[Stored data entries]

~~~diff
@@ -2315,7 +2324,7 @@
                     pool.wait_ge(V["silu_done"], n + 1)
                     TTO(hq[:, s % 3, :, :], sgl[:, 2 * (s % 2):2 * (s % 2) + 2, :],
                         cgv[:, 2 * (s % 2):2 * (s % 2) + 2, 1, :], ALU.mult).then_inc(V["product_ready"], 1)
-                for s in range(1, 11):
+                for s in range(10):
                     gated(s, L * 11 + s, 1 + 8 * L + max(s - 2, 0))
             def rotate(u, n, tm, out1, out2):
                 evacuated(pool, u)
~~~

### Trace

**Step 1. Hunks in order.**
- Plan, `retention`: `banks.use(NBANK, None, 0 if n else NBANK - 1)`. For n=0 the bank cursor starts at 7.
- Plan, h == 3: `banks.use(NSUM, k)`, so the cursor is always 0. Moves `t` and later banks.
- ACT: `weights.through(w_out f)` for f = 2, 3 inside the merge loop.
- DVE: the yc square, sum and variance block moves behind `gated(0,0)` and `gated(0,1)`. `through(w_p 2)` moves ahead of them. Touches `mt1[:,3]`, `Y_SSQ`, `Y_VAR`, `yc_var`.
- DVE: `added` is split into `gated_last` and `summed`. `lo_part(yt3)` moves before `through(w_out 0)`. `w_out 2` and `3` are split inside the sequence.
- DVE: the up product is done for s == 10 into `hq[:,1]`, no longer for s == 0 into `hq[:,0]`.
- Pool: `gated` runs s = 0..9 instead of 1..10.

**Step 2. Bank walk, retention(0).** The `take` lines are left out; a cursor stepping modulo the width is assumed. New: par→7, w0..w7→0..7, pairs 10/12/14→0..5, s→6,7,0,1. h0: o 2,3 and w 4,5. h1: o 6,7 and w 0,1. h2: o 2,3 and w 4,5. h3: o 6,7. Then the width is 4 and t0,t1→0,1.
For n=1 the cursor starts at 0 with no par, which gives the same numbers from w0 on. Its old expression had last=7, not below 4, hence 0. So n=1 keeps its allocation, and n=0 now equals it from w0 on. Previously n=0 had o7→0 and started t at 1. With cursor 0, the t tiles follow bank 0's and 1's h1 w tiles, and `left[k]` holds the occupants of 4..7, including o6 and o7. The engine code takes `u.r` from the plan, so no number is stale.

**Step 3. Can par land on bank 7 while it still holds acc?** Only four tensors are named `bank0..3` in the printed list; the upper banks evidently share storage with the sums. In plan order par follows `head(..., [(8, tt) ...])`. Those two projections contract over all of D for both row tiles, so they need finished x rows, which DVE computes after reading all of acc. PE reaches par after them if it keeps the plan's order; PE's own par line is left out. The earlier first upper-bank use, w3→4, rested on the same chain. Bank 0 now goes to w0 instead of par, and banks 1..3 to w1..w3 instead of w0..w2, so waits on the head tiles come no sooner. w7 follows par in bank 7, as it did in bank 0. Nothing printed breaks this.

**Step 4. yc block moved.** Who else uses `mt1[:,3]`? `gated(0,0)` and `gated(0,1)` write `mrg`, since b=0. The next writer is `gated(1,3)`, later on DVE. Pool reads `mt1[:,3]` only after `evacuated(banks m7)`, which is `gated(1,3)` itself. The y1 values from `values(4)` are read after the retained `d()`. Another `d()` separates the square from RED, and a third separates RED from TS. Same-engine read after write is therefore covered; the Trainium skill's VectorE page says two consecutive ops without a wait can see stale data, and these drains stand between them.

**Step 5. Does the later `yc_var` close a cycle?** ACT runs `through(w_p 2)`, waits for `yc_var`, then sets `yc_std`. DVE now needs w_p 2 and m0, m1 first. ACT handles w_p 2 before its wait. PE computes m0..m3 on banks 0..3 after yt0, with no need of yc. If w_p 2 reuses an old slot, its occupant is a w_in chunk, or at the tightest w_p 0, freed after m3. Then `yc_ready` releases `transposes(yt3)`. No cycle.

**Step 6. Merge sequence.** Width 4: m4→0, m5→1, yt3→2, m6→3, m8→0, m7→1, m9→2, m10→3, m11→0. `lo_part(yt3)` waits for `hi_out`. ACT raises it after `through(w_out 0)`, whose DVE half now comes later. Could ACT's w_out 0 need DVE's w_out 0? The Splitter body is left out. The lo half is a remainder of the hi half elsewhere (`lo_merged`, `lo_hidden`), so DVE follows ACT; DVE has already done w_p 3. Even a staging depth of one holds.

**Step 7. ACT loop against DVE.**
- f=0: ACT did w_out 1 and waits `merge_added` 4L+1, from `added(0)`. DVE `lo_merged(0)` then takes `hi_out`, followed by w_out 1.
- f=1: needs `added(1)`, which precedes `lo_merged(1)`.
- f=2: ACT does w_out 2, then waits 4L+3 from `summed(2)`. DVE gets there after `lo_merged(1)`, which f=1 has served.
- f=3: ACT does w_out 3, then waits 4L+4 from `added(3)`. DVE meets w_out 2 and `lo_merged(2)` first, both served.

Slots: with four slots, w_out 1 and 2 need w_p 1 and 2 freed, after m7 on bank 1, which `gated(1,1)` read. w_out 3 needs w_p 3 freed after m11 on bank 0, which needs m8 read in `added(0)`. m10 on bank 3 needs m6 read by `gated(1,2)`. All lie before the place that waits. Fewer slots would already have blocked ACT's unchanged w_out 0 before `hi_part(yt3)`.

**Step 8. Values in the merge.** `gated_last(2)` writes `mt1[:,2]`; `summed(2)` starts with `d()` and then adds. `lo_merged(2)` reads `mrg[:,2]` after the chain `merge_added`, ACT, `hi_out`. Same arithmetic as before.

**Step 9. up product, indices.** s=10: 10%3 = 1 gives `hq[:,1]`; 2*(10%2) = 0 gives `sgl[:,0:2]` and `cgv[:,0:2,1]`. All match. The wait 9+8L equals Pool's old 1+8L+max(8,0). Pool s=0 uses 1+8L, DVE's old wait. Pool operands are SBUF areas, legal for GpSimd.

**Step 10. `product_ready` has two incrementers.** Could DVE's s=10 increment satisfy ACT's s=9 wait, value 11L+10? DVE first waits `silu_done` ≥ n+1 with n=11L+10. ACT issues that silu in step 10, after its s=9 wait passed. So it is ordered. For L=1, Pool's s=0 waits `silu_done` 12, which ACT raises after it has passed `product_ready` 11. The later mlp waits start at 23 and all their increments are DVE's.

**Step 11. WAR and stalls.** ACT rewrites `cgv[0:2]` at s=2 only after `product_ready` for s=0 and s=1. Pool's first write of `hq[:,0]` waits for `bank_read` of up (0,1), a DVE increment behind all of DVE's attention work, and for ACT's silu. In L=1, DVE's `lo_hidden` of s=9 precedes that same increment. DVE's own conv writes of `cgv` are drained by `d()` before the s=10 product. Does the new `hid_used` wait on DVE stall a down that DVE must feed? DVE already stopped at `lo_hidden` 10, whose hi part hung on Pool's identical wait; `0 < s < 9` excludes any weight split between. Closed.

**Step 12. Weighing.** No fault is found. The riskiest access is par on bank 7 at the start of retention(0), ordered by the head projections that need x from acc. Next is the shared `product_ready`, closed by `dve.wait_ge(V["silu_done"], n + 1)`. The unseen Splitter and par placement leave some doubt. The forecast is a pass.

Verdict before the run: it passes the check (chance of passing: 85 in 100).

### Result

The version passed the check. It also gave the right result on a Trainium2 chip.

→ **How to complete this task**
Using the entries above, output exactly the lines between the line holding "- f=2: ACT does" and the line holding "Slots: with four", end lines included, and nothing more.

→ **Task result**
- f=2: ACT does w_out 2, then waits 4L+3 from `summed(2)`. DVE gets there after `lo_merged(1)`, which f=1 has served.
- f=3: ACT does w_out 3, then waits 4L+4 from `added(3)`. DVE meets w_out 2 and `lo_merged(2)` first, both served.

Slots: with four slots, w_out 1 and 2 need w_p 1 and 2 freed, after m7 on bank 1, which `gated(1,1)` read. w_out 3 needs w_p 3 freed after m11 on bank 0, which needs m8 read in `added(0)`. m10 on bank 3 needs m6 read by `gated(1,2)`. All lie before the place that waits. Fewer slots would already have blocked ACT's unchanged w_out 0 before `hi_part(yt3)`.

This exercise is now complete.